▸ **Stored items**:
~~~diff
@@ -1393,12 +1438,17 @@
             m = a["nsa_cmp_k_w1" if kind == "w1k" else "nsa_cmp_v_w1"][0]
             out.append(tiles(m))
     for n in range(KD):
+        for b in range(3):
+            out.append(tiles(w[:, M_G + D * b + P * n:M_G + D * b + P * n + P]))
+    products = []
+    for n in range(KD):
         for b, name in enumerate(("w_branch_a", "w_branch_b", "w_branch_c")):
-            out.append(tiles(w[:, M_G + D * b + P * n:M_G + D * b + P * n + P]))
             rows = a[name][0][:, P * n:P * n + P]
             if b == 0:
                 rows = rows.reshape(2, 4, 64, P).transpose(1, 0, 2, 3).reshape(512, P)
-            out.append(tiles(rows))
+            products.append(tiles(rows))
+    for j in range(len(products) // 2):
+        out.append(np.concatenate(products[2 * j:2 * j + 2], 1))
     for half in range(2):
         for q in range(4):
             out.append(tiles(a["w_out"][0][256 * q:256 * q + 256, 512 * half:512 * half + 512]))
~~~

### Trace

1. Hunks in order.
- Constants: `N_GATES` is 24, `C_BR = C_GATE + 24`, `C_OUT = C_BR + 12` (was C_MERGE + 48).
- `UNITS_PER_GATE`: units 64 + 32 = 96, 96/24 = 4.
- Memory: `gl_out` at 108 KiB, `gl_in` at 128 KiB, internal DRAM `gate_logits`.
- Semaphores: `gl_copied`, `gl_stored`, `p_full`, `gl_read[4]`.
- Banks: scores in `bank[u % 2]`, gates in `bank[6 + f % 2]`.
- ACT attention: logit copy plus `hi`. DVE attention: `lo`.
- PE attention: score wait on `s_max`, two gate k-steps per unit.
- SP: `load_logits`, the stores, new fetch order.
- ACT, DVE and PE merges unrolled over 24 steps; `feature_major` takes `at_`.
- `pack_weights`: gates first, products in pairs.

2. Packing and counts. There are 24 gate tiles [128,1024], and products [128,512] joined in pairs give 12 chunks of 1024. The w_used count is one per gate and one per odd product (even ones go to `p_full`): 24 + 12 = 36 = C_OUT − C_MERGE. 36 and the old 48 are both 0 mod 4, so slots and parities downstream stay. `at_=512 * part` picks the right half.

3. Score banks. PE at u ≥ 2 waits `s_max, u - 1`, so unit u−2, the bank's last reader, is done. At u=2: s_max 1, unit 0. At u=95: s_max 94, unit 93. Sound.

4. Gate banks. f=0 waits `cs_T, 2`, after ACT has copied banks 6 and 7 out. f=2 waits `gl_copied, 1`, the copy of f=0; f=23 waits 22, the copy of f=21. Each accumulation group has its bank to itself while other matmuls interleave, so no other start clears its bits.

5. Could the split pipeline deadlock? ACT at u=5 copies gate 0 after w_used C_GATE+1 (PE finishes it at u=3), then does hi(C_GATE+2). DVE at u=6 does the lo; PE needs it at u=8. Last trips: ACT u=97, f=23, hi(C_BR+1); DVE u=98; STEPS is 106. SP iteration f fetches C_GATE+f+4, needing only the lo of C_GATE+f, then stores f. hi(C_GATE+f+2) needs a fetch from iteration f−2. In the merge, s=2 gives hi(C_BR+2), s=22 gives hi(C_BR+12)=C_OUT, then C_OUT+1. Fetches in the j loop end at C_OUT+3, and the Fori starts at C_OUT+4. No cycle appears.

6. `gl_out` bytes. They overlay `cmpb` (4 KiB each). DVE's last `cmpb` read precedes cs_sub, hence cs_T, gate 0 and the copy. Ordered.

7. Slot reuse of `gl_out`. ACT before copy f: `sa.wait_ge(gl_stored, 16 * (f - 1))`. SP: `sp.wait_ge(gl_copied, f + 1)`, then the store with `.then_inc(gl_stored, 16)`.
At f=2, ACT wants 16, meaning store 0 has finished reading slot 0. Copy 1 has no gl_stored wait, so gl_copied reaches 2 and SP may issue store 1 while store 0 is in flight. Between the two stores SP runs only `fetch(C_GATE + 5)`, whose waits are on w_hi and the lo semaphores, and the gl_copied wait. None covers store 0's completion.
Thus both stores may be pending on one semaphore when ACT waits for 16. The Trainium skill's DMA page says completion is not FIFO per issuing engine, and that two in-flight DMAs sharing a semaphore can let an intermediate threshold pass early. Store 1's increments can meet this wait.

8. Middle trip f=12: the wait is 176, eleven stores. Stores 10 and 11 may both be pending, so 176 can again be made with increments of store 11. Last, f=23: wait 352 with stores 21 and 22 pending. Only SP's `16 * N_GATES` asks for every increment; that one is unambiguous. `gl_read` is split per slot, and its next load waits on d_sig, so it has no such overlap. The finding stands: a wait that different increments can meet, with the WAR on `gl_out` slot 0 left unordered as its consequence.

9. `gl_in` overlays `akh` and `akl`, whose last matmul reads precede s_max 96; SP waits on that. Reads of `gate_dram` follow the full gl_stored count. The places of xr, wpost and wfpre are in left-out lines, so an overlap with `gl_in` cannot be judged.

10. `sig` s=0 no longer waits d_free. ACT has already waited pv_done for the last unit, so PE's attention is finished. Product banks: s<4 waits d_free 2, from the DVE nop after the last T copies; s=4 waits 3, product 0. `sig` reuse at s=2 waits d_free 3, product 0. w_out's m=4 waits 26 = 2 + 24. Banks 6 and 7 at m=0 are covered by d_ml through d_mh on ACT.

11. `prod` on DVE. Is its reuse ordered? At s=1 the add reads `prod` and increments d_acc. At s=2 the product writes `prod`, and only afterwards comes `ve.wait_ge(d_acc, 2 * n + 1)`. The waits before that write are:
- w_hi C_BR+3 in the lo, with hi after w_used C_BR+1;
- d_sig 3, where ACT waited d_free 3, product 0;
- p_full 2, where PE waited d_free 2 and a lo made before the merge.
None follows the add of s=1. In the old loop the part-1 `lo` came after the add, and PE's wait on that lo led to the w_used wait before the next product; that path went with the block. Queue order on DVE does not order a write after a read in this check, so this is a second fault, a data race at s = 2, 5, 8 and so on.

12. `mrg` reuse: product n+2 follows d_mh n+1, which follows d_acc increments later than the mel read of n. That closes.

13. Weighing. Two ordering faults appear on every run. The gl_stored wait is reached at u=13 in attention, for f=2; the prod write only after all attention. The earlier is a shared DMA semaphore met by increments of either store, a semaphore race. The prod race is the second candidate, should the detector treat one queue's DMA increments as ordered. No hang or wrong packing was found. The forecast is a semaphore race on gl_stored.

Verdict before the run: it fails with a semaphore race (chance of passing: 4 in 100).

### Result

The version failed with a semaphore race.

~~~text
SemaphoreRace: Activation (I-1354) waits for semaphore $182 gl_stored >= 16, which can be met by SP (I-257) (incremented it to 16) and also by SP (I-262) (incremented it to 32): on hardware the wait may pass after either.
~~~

▸ **TO DO**: Could you write out all the entries exactly as given?

▸ **COMPLETED TASK**:
~~~diff
@@ -1393,12 +1438,17 @@
             m = a["nsa_cmp_k_w1" if kind == "w1k" else "nsa_cmp_v_w1"][0]
             out.append(tiles(m))
     for n in range(KD):
+        for b in range(3):
+            out.append(tiles(w[:, M_G + D * b + P * n:M_G + D * b + P * n + P]))
+    products = []
+    for n in range(KD):
         for b, name in enumerate(("w_branch_a", "w_branch_b", "w_branch_c")):
-            out.append(tiles(w[:, M_G + D * b + P * n:M_G + D * b + P * n + P]))
             rows = a[name][0][:, P * n:P * n + P]
             if b == 0:
                 rows = rows.reshape(2, 4, 64, P).transpose(1, 0, 2, 3).reshape(512, P)
-            out.append(tiles(rows))
+            products.append(tiles(rows))
+    for j in range(len(products) // 2):
+        out.append(np.concatenate(products[2 * j:2 * j + 2], 1))
     for half in range(2):
         for q in range(4):
             out.append(tiles(a["w_out"][0][256 * q:256 * q + 256, 512 * half:512 * half + 512]))
~~~

### Trace

1. Hunks in order.
- Constants: `N_GATES` is 24, `C_BR = C_GATE + 24`, `C_OUT = C_BR + 12` (was C_MERGE + 48).
- `UNITS_PER_GATE`: units 64 + 32 = 96, 96/24 = 4.
- Memory: `gl_out` at 108 KiB, `gl_in` at 128 KiB, internal DRAM `gate_logits`.
- Semaphores: `gl_copied`, `gl_stored`, `p_full`, `gl_read[4]`.
- Banks: scores in `bank[u % 2]`, gates in `bank[6 + f % 2]`.
- ACT attention: logit copy plus `hi`. DVE attention: `lo`.
- PE attention: score wait on `s_max`, two gate k-steps per unit.
- SP: `load_logits`, the stores, new fetch order.
- ACT, DVE and PE merges unrolled over 24 steps; `feature_major` takes `at_`.
- `pack_weights`: gates first, products in pairs.

2. Packing and counts. There are 24 gate tiles [128,1024], and products [128,512] joined in pairs give 12 chunks of 1024. The w_used count is one per gate and one per odd product (even ones go to `p_full`): 24 + 12 = 36 = C_OUT − C_MERGE. 36 and the old 48 are both 0 mod 4, so slots and parities downstream stay. `at_=512 * part` picks the right half.

3. Score banks. PE at u ≥ 2 waits `s_max, u - 1`, so unit u−2, the bank's last reader, is done. At u=2: s_max 1, unit 0. At u=95: s_max 94, unit 93. Sound.

4. Gate banks. f=0 waits `cs_T, 2`, after ACT has copied banks 6 and 7 out. f=2 waits `gl_copied, 1`, the copy of f=0; f=23 waits 22, the copy of f=21. Each accumulation group has its bank to itself while other matmuls interleave, so no other start clears its bits.

5. Could the split pipeline deadlock? ACT at u=5 copies gate 0 after w_used C_GATE+1 (PE finishes it at u=3), then does hi(C_GATE+2). DVE at u=6 does the lo; PE needs it at u=8. Last trips: ACT u=97, f=23, hi(C_BR+1); DVE u=98; STEPS is 106. SP iteration f fetches C_GATE+f+4, needing only the lo of C_GATE+f, then stores f. hi(C_GATE+f+2) needs a fetch from iteration f−2. In the merge, s=2 gives hi(C_BR+2), s=22 gives hi(C_BR+12)=C_OUT, then C_OUT+1. Fetches in the j loop end at C_OUT+3, and the Fori starts at C_OUT+4. No cycle appears.

6. `gl_out` bytes. They overlay `cmpb` (4 KiB each). DVE's last `cmpb` read precedes cs_sub, hence cs_T, gate 0 and the copy. Ordered.

7. Slot reuse of `gl_out`. ACT before copy f: `sa.wait_ge(gl_stored, 16 * (f - 1))`. SP: `sp.wait_ge(gl_copied, f + 1)`, then the store with `.then_inc(gl_stored, 16)`.
At f=2, ACT wants 16, meaning store 0 has finished reading slot 0. Copy 1 has no gl_stored wait, so gl_copied reaches 2 and SP may issue store 1 while store 0 is in flight. Between the two stores SP runs only `fetch(C_GATE + 5)`, whose waits are on w_hi and the lo semaphores, and the gl_copied wait. None covers store 0's completion.
Thus both stores may be pending on one semaphore when ACT waits for 16. The Trainium skill's DMA page says completion is not FIFO per issuing engine, and that two in-flight DMAs sharing a semaphore can let an intermediate threshold pass early. Store 1's increments can meet this wait.

8. Middle trip f=12: the wait is 176, eleven stores. Stores 10 and 11 may both be pending, so 176 can again be made with increments of store 11. Last, f=23: wait 352 with stores 21 and 22 pending. Only SP's `16 * N_GATES` asks for every increment; that one is unambiguous. `gl_read` is split per slot, and its next load waits on d_sig, so it has no such overlap. The finding stands: a wait that different increments can meet, with the WAR on `gl_out` slot 0 left unordered as its consequence.

9. `gl_in` overlays `akh` and `akl`, whose last matmul reads precede s_max 96; SP waits on that. Reads of `gate_dram` follow the full gl_stored count. The places of xr, wpost and wfpre are in left-out lines, so an overlap with `gl_in` cannot be judged.

10. `sig` s=0 no longer waits d_free. ACT has already waited pv_done for the last unit, so PE's attention is finished. Product banks: s<4 waits d_free 2, from the DVE nop after the last T copies; s=4 waits 3, product 0. `sig` reuse at s=2 waits d_free 3, product 0. w_out's m=4 waits 26 = 2 + 24. Banks 6 and 7 at m=0 are covered by d_ml through d_mh on ACT.

11. `prod` on DVE. Is its reuse ordered? At s=1 the add reads `prod` and increments d_acc. At s=2 the product writes `prod`, and only afterwards comes `ve.wait_ge(d_acc, 2 * n + 1)`. The waits before that write are:
- w_hi C_BR+3 in the lo, with hi after w_used C_BR+1;
- d_sig 3, where ACT waited d_free 3, product 0;
- p_full 2, where PE waited d_free 2 and a lo made before the merge.
None follows the add of s=1. In the old loop the part-1 `lo` came after the add, and PE's wait on that lo led to the w_used wait before the next product; that path went with the block. Queue order on DVE does not order a write after a read in this check, so this is a second fault, a data race at s = 2, 5, 8 and so on.

12. `mrg` reuse: product n+2 follows d_mh n+1, which follows d_acc increments later than the mel read of n. That closes.

13. Weighing. Two ordering faults appear on every run. The gl_stored wait is reached at u=13 in attention, for f=2; the prod write only after all attention. The earlier is a shared DMA semaphore met by increments of either store, a semaphore race. The prod race is the second candidate, should the detector treat one queue's DMA increments as ordered. No hang or wrong packing was found. The forecast is a semaphore race on gl_stored.

Verdict before the run: it fails with a semaphore race (chance of passing: 4 in 100).

### Result

The version failed with a semaphore race.

~~~text
SemaphoreRace: Activation (I-1354) waits for semaphore $182 gl_stored >= 16, which can be met by SP (I-257) (incremented it to 16) and also by SP (I-262) (incremented it to 32): on hardware the wait may pass after either.
~~~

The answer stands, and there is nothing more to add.